EXERCISE OBJECTIVE:
Out of the data below, copy every line with the string "asarray".

***

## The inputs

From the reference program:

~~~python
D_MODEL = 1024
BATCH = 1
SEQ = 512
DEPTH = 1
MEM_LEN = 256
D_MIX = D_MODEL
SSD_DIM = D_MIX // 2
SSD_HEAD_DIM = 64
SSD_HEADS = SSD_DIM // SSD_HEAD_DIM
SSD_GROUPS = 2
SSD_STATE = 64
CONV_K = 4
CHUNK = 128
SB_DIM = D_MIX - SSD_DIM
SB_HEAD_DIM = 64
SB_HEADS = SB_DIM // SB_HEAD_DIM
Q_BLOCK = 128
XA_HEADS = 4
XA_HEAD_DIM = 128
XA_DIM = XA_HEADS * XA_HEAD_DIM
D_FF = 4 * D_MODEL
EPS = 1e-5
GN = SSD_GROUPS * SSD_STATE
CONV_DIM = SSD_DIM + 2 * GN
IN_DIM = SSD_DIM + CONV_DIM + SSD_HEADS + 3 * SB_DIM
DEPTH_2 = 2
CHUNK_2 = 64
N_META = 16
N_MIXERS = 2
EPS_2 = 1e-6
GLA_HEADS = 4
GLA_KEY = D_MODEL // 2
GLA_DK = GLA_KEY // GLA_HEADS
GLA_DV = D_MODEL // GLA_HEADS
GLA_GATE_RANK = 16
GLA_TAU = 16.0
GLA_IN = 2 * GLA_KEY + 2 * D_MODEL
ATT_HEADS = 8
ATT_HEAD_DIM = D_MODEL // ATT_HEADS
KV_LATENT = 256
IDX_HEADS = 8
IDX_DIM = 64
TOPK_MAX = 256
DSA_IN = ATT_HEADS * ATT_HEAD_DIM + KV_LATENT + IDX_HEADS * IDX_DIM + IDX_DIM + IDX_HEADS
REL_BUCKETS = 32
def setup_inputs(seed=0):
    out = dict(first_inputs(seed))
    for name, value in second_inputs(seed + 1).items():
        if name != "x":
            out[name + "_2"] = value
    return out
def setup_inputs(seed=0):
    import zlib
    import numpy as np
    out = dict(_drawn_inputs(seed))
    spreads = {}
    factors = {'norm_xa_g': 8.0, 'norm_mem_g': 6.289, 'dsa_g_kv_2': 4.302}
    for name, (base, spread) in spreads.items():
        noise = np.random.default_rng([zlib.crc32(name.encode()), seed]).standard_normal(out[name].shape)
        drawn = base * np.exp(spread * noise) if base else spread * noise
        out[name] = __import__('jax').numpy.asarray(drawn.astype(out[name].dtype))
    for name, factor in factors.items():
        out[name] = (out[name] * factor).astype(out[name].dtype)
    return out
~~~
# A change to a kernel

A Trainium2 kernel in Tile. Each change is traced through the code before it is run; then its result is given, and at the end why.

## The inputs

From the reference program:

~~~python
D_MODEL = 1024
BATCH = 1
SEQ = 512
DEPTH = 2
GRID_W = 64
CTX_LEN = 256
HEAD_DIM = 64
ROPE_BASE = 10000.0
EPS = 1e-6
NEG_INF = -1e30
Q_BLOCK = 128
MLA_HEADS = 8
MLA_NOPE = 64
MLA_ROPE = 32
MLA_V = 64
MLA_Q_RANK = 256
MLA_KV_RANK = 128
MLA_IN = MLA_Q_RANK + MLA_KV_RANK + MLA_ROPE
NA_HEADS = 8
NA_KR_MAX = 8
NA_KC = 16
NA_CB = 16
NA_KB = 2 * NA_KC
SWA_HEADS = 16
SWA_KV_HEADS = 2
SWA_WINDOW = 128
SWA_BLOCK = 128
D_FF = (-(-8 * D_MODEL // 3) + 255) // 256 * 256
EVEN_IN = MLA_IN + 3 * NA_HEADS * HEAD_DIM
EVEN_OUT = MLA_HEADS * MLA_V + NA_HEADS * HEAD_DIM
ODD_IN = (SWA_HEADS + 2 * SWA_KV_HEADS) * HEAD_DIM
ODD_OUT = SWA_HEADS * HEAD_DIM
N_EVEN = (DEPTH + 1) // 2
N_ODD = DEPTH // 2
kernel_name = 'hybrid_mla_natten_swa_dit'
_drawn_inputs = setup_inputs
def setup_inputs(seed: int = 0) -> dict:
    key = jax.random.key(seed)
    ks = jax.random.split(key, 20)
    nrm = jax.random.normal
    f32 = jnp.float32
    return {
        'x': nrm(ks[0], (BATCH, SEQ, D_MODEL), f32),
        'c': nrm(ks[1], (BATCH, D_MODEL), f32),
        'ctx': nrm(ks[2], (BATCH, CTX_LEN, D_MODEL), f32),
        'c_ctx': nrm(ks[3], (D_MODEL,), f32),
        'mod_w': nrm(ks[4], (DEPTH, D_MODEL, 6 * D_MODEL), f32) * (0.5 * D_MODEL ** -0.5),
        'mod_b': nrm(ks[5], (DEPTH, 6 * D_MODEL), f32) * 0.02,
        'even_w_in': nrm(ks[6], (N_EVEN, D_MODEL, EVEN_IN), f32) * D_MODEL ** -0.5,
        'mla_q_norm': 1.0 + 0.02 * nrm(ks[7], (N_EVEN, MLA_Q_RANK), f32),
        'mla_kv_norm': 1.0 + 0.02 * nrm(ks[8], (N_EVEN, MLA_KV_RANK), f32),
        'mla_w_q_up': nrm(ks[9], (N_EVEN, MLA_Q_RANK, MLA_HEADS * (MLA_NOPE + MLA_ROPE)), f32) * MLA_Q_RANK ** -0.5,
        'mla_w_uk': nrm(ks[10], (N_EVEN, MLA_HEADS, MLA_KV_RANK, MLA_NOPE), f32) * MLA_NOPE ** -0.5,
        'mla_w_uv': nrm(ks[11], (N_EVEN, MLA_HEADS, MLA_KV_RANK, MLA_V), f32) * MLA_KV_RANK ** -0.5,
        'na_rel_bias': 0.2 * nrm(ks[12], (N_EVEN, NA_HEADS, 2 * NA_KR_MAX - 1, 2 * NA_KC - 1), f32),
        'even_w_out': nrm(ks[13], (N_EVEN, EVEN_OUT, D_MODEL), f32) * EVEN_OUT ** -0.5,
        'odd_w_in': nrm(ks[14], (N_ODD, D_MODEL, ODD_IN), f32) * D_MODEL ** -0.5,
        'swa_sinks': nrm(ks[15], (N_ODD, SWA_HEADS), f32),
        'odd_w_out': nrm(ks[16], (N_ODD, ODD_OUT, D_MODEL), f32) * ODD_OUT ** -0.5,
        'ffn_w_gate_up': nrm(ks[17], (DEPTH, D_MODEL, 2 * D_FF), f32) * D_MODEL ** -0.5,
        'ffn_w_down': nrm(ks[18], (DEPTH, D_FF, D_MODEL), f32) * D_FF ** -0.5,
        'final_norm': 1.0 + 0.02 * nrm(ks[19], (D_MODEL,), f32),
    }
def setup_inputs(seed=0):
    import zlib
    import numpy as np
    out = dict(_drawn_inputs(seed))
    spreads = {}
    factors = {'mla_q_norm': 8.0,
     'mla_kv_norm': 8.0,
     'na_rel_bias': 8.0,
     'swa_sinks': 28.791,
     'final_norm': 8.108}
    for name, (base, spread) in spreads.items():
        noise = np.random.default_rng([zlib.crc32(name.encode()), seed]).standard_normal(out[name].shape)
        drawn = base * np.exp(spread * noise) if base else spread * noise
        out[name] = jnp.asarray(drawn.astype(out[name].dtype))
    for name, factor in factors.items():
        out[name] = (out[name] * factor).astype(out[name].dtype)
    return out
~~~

***

RESPONSE:
        out[name] = __import__('jax').numpy.asarray(drawn.astype(out[name].dtype))
        out[name] = jnp.asarray(drawn.astype(out[name].dtype))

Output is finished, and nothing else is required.